## [What to work on]
With the line that contains "one PSUM tile" as the final line, return every line from the start of the data below exactly.

[Excerpts from a dataset]
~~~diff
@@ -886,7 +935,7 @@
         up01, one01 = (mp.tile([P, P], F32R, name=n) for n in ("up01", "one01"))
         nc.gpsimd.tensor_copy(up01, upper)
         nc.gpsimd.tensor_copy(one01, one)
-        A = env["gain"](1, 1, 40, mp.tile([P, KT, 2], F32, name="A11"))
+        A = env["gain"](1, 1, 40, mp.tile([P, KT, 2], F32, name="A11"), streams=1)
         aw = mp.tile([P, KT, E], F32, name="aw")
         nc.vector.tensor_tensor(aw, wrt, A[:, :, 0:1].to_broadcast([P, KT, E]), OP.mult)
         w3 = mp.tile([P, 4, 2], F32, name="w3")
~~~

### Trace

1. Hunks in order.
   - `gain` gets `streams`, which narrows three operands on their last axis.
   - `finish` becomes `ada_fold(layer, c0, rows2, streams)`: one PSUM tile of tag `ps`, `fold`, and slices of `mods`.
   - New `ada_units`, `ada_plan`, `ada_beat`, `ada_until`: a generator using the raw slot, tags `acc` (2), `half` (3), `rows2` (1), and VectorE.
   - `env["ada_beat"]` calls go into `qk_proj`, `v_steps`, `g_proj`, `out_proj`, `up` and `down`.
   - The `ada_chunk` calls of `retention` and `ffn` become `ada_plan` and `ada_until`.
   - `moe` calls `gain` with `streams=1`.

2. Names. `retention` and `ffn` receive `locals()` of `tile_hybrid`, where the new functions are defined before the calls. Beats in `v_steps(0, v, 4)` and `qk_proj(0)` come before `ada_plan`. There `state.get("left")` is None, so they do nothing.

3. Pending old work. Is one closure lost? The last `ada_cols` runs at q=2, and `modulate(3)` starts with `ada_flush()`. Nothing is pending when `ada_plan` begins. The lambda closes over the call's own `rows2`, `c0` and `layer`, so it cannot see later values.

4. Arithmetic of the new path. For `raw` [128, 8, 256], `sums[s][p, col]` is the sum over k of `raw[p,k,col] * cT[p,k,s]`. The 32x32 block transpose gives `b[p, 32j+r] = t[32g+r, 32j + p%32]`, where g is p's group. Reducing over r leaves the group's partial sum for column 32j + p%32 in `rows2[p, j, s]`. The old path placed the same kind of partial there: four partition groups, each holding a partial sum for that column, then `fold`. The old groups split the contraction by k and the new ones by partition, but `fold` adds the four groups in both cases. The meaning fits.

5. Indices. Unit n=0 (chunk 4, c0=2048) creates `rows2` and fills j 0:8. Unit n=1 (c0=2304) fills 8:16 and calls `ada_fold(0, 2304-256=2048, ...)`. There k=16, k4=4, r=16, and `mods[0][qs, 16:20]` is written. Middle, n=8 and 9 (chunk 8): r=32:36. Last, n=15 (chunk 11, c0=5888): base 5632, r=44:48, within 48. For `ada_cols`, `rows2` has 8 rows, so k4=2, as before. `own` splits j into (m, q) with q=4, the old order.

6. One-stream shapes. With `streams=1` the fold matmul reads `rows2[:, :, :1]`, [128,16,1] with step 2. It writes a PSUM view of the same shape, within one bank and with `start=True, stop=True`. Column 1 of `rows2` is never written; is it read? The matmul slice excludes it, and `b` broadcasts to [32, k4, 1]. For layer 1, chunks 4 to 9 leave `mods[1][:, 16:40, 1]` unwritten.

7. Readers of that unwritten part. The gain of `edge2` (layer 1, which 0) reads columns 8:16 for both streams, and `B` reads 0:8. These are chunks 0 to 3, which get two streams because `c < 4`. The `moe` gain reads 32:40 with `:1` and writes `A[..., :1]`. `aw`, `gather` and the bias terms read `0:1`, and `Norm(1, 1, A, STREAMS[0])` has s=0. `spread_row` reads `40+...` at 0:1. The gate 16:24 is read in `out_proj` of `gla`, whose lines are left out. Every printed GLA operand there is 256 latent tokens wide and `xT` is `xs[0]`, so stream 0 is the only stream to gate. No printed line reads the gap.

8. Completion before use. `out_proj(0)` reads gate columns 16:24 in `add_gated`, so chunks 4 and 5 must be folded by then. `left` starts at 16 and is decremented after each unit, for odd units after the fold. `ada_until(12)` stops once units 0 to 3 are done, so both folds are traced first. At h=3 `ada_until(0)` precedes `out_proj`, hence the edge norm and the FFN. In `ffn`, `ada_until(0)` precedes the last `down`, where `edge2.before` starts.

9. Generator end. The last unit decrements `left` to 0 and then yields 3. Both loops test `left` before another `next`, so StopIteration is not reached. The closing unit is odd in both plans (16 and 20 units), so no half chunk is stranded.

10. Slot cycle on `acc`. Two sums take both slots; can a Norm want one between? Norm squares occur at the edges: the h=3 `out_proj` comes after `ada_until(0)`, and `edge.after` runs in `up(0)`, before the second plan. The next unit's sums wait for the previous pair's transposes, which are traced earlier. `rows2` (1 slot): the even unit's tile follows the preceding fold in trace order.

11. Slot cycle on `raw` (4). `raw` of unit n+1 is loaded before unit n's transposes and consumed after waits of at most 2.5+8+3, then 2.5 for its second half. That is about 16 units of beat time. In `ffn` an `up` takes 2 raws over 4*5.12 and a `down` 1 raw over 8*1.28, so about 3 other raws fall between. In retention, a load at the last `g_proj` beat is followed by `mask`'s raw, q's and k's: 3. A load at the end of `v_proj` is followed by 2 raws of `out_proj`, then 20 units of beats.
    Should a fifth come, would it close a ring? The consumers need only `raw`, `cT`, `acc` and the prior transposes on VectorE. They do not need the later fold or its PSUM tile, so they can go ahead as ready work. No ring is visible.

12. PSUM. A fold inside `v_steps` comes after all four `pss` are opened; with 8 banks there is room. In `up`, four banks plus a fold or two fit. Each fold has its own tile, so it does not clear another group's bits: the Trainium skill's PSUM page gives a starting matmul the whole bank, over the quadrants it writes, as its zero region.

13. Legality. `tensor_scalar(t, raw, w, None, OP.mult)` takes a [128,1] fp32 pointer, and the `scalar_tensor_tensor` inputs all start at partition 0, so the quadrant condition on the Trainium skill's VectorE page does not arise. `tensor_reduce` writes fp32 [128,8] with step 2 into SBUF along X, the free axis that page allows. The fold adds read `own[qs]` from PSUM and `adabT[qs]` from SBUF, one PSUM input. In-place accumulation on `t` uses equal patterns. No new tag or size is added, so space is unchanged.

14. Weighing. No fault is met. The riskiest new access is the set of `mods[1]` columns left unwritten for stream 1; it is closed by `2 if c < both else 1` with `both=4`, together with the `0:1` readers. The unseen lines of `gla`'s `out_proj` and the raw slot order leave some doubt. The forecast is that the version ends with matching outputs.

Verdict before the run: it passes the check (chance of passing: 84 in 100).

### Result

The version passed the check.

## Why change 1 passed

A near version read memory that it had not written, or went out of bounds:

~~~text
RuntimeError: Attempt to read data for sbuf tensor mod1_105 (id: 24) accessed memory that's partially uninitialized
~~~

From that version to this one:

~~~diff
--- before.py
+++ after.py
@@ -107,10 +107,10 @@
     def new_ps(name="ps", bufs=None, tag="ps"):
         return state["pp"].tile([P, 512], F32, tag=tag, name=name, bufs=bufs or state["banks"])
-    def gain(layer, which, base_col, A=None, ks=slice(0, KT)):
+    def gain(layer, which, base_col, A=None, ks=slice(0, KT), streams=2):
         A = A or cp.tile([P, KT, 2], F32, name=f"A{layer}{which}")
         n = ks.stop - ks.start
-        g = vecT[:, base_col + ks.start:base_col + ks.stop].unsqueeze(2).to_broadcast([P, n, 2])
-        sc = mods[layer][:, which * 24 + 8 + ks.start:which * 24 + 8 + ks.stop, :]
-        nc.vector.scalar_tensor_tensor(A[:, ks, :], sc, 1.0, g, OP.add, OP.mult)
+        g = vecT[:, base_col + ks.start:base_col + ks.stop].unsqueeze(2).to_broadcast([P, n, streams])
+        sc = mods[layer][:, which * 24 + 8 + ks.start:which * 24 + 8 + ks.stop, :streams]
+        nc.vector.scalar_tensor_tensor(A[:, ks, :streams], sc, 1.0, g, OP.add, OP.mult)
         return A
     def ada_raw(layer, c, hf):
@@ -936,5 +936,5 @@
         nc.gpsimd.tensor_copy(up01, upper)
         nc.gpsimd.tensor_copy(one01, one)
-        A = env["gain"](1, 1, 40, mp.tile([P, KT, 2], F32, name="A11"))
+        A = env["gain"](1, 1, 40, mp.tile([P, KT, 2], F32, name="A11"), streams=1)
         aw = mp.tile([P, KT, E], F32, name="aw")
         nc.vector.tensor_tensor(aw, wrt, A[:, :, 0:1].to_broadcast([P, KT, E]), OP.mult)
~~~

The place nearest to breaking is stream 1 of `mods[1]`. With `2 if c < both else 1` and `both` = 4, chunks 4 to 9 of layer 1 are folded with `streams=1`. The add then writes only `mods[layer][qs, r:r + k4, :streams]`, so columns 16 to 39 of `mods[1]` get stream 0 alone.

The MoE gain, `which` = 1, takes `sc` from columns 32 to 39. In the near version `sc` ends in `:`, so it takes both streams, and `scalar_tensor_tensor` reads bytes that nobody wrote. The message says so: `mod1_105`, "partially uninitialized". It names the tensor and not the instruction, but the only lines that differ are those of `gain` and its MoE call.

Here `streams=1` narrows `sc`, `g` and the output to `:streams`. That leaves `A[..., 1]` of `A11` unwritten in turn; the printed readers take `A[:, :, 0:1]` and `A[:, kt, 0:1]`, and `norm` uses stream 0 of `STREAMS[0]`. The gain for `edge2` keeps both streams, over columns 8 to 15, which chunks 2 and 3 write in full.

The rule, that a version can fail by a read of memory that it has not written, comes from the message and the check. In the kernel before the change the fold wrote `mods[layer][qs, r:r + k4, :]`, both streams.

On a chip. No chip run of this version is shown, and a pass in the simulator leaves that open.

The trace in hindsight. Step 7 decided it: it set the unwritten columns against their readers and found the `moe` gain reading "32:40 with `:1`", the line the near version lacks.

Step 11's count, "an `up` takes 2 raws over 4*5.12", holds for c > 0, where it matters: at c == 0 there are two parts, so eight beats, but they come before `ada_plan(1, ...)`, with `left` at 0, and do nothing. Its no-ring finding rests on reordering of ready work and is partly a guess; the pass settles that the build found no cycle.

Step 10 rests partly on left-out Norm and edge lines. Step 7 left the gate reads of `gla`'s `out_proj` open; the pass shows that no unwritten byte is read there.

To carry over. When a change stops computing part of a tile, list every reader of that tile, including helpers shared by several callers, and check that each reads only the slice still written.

## [Solution below]
~~~diff
@@ -886,7 +935,7 @@
         up01, one01 = (mp.tile([P, P], F32R, name=n) for n in ("up01", "one01"))
         nc.gpsimd.tensor_copy(up01, upper)
         nc.gpsimd.tensor_copy(one01, one)
-        A = env["gain"](1, 1, 40, mp.tile([P, KT, 2], F32, name="A11"))
+        A = env["gain"](1, 1, 40, mp.tile([P, KT, 2], F32, name="A11"), streams=1)
         aw = mp.tile([P, KT, E], F32, name="aw")
         nc.vector.tensor_tensor(aw, wrt, A[:, :, 0:1].to_broadcast([P, KT, E]), OP.mult)
         w3 = mp.tile([P, 4, 2], F32, name="w3")
~~~

### Trace

1. Hunks in order.
   - `gain` gets `streams`, which narrows three operands on their last axis.
   - `finish` becomes `ada_fold(layer, c0, rows2, streams)`: one PSUM tile of tag `ps`, `fold`, and slices of `mods`.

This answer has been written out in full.